■ WHAT THIS TASK INVOLVES: Write out again, exactly, the lines below starting at the one with "## Why change 1 failed" and ending at the one with "or half-written squares.".

■ Data extracted from a collection:

++++++

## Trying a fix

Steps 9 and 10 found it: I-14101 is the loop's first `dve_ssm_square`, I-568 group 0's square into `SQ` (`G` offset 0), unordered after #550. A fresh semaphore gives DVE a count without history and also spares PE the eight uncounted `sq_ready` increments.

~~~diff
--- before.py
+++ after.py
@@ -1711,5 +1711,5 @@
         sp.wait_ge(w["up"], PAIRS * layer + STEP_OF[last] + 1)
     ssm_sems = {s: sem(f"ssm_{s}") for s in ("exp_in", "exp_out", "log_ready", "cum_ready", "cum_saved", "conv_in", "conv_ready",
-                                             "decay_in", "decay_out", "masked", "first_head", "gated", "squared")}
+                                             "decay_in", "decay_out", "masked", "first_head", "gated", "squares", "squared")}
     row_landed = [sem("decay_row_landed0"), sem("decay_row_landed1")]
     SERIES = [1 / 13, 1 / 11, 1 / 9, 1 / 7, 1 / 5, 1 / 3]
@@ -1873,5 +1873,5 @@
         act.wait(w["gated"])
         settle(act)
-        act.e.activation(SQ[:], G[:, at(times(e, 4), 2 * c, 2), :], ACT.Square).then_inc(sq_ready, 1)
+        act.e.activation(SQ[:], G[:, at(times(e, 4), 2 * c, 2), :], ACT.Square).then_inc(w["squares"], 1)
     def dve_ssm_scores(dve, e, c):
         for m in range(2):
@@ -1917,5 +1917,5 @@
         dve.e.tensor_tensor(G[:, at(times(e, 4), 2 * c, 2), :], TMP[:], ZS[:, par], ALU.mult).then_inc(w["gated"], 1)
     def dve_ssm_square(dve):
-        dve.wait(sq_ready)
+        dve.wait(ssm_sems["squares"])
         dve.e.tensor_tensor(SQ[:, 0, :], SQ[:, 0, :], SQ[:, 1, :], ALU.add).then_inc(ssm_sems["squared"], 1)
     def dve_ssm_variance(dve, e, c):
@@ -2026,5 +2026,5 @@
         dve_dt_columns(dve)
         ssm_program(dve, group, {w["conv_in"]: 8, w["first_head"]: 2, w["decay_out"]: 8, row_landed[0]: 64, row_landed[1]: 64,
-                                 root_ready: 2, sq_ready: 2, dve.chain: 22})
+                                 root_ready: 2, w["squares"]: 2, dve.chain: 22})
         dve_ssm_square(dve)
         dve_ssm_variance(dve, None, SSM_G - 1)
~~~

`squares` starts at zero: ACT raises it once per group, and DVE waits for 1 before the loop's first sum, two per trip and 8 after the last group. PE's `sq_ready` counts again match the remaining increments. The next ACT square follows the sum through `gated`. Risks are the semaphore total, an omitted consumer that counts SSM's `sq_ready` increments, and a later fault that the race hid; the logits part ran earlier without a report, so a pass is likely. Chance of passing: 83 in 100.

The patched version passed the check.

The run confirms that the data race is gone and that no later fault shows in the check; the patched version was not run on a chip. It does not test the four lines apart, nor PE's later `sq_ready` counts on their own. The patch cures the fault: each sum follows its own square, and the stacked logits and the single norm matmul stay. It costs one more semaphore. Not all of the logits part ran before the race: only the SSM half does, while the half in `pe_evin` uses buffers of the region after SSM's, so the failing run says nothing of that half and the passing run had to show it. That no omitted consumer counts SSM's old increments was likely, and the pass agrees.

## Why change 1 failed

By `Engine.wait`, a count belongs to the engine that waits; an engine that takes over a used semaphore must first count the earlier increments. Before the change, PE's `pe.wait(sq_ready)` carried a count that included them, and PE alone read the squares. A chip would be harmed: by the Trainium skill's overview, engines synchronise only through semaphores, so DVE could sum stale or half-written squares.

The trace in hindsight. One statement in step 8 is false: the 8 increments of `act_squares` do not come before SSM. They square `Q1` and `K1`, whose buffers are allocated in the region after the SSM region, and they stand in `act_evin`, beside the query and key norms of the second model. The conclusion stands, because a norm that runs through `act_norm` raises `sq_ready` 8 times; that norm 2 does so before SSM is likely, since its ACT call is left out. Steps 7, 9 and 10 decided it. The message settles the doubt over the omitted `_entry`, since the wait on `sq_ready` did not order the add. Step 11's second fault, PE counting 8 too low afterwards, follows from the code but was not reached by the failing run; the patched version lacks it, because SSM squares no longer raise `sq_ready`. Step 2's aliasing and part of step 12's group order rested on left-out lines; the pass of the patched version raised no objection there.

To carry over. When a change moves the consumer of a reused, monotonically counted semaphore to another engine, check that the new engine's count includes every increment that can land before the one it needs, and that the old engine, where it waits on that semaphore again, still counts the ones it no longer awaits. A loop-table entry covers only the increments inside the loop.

++++++

■ REPLY:
## Why change 1 failed

By `Engine.wait`, a count belongs to the engine that waits; an engine that takes over a used semaphore must first count the earlier increments. Before the change, PE's `pe.wait(sq_ready)` carried a count that included them, and PE alone read the squares. A chip would be harmed: by the Trainium skill's overview, engines synchronise only through semaphores, so DVE could sum stale or half-written squares.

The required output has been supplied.